**Your assignment**: Which lines of the material hold the word "bqhd"? Copy each one.

**Extracted material**:
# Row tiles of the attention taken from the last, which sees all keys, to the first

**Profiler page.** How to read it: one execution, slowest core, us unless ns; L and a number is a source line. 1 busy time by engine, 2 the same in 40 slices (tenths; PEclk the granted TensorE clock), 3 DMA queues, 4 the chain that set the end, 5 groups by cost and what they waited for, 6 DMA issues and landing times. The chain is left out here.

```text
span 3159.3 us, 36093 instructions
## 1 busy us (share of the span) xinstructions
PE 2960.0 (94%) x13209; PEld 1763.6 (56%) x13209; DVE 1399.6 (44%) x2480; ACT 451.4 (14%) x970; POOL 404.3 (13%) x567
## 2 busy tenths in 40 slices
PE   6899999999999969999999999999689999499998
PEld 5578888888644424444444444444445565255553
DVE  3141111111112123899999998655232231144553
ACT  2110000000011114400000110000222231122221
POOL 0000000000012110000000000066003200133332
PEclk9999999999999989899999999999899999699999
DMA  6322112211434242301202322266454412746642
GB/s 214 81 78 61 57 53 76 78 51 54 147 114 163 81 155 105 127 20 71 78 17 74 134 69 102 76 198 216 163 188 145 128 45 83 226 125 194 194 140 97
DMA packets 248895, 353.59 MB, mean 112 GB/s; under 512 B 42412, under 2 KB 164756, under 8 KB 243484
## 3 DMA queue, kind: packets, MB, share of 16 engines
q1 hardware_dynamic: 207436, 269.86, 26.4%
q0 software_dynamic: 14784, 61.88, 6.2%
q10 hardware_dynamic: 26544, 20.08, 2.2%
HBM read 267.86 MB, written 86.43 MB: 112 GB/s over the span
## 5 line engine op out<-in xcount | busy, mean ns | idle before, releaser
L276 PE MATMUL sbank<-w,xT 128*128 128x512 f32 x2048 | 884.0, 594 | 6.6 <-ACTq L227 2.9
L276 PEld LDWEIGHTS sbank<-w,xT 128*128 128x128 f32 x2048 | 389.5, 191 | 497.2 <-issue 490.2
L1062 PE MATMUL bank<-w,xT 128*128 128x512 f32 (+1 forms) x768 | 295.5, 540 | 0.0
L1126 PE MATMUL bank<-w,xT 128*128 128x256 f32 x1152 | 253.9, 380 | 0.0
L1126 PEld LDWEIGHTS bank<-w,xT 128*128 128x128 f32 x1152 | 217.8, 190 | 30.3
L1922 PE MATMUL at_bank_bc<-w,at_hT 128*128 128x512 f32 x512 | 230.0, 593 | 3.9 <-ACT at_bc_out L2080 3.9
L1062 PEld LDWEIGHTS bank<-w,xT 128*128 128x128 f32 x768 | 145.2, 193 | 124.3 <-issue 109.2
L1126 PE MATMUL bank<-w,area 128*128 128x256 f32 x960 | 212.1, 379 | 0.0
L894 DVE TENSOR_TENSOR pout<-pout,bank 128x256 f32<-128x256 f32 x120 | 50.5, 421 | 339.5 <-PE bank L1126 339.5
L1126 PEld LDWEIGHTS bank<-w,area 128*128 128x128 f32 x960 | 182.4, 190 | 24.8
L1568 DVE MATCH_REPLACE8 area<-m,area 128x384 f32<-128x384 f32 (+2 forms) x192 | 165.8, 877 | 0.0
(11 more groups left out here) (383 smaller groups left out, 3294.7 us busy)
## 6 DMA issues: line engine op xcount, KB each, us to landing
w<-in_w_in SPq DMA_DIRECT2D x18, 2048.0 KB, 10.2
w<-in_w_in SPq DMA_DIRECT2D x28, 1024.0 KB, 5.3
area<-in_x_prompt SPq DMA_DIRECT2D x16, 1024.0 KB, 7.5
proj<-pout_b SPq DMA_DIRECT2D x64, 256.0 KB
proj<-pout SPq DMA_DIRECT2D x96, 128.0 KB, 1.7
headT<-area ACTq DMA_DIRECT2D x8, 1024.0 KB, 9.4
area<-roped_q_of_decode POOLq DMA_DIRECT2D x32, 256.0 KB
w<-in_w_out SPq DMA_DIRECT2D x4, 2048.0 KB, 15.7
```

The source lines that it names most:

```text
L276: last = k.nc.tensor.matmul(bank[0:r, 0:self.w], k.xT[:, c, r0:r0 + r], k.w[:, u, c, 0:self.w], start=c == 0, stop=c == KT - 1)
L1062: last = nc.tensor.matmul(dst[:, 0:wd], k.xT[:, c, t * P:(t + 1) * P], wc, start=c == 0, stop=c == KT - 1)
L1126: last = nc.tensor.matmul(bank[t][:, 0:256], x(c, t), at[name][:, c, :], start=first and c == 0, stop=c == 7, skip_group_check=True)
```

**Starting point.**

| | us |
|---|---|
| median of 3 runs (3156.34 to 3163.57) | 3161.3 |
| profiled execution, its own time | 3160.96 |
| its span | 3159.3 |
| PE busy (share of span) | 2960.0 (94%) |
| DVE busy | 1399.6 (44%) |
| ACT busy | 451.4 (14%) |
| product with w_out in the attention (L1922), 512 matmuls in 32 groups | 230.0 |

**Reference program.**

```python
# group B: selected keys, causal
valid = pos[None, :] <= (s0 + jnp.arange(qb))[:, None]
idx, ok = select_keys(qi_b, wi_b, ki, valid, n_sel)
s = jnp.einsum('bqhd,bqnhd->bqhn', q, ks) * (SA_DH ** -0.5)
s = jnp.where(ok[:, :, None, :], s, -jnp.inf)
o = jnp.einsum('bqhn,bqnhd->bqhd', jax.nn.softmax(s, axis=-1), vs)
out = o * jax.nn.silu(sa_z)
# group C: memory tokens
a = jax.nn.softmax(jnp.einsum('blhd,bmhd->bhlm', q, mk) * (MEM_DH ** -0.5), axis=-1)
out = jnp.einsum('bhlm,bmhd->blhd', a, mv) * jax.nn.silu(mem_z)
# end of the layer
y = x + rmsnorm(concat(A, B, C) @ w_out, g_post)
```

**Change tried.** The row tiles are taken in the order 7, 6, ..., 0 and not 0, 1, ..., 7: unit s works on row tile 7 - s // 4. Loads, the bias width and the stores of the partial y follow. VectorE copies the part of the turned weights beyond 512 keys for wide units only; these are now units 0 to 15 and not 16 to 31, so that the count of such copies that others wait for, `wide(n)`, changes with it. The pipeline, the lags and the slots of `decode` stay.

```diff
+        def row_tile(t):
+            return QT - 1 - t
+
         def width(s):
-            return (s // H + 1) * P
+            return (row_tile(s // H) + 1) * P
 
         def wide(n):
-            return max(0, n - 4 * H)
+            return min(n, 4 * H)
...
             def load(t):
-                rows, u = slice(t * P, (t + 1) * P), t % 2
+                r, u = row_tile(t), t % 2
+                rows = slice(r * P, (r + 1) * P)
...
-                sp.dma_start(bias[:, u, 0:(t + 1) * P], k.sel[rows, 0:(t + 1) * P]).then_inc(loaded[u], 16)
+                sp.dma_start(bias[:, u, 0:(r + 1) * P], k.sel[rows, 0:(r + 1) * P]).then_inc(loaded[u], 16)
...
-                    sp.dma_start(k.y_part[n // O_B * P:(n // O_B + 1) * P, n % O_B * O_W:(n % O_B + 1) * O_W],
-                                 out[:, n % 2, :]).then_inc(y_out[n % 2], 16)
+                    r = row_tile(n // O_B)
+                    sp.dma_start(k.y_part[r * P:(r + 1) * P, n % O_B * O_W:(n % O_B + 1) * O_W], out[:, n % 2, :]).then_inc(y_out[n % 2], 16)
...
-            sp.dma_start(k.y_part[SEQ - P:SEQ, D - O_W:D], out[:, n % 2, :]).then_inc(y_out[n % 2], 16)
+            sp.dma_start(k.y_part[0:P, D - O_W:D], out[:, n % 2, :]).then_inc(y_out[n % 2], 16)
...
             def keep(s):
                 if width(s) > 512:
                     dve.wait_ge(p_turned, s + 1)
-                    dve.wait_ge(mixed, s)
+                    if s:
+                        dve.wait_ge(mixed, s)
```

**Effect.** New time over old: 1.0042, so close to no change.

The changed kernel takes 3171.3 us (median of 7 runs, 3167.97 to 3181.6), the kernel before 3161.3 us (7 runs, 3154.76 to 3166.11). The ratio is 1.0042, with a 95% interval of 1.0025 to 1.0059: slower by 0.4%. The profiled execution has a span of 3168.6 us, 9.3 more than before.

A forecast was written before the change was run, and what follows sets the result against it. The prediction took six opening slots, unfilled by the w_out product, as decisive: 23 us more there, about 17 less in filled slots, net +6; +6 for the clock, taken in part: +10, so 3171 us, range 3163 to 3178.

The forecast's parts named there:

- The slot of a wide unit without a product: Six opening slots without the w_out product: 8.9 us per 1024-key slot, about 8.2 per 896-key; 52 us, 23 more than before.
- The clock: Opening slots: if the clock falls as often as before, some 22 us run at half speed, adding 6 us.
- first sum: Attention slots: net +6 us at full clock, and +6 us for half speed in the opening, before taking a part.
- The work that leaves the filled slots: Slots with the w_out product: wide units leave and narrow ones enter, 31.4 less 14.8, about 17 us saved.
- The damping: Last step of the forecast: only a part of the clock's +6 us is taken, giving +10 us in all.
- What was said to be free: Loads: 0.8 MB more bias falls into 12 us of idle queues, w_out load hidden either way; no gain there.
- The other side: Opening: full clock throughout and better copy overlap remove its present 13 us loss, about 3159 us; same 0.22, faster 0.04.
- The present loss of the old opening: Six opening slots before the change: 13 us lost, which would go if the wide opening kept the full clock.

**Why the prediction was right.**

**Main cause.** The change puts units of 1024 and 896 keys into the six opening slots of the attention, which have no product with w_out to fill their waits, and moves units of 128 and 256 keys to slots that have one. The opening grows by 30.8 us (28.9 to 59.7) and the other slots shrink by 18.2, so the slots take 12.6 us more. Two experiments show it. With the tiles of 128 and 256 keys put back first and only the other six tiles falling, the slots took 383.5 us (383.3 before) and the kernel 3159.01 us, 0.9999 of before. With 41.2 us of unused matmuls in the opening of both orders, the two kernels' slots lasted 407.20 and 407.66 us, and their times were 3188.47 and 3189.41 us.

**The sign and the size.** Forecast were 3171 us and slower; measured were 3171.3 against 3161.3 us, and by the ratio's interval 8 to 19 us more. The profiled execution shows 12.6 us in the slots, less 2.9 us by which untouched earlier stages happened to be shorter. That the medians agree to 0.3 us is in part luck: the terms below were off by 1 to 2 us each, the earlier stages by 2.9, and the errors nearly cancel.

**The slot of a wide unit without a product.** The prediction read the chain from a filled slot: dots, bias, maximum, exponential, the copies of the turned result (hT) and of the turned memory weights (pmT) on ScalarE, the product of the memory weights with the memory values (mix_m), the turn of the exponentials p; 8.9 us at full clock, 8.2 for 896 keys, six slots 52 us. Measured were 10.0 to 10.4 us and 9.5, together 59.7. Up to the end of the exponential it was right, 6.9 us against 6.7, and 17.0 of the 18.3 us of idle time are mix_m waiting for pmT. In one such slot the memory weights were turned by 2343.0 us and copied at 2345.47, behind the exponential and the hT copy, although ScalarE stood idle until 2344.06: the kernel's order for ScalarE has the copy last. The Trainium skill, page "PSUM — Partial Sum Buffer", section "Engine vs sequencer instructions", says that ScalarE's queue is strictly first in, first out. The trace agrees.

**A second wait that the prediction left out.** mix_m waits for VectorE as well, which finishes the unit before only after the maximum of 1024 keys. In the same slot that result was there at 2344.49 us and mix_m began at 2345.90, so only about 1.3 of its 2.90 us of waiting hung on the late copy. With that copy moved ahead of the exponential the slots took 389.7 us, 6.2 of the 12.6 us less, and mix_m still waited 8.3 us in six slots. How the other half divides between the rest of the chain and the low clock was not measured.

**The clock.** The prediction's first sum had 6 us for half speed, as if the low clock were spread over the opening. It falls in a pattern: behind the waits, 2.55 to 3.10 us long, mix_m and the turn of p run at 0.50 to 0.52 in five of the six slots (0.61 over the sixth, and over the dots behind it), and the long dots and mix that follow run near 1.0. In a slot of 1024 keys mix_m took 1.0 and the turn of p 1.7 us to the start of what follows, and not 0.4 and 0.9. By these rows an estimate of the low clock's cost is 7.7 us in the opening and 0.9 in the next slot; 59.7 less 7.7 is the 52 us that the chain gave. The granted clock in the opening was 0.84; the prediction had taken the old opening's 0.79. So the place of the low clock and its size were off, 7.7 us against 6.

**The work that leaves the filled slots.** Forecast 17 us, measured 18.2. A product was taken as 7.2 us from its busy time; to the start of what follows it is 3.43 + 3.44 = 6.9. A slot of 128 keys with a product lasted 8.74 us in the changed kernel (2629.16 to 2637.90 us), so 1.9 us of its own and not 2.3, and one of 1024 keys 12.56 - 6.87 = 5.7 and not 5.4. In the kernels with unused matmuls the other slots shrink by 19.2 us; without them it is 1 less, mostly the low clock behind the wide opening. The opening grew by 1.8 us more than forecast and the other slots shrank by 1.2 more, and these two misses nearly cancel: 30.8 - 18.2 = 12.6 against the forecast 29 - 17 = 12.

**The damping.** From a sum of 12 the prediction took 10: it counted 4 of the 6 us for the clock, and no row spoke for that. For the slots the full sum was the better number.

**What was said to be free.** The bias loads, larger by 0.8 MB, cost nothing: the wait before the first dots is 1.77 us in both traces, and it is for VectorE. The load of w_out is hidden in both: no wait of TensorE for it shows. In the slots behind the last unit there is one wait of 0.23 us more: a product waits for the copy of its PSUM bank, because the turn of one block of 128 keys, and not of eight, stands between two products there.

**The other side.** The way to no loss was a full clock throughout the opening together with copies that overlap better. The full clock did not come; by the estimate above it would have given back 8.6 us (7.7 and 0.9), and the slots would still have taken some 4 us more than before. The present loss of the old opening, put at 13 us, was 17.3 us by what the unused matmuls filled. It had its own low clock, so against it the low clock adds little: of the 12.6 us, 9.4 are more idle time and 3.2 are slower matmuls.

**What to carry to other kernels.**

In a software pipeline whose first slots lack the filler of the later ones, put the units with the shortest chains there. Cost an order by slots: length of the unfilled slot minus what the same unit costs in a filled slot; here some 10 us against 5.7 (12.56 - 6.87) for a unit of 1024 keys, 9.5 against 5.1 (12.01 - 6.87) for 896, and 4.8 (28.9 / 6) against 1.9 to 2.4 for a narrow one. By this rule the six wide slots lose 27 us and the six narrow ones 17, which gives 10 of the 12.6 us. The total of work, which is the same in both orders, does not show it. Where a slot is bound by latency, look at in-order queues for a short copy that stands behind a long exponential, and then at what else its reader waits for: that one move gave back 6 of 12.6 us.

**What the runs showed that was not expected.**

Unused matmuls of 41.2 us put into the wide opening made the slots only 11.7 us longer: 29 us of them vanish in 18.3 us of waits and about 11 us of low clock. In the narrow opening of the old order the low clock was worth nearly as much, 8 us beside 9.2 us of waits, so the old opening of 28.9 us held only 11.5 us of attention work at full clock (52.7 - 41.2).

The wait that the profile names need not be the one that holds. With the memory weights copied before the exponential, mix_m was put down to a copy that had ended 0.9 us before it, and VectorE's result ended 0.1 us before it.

**Solution to this problem**:
s = jnp.einsum('bqhd,bqnhd->bqhn', q, ks) * (SA_DH ** -0.5)
o = jnp.einsum('bqhn,bqnhd->bqhd', jax.nn.softmax(s, axis=-1), vs)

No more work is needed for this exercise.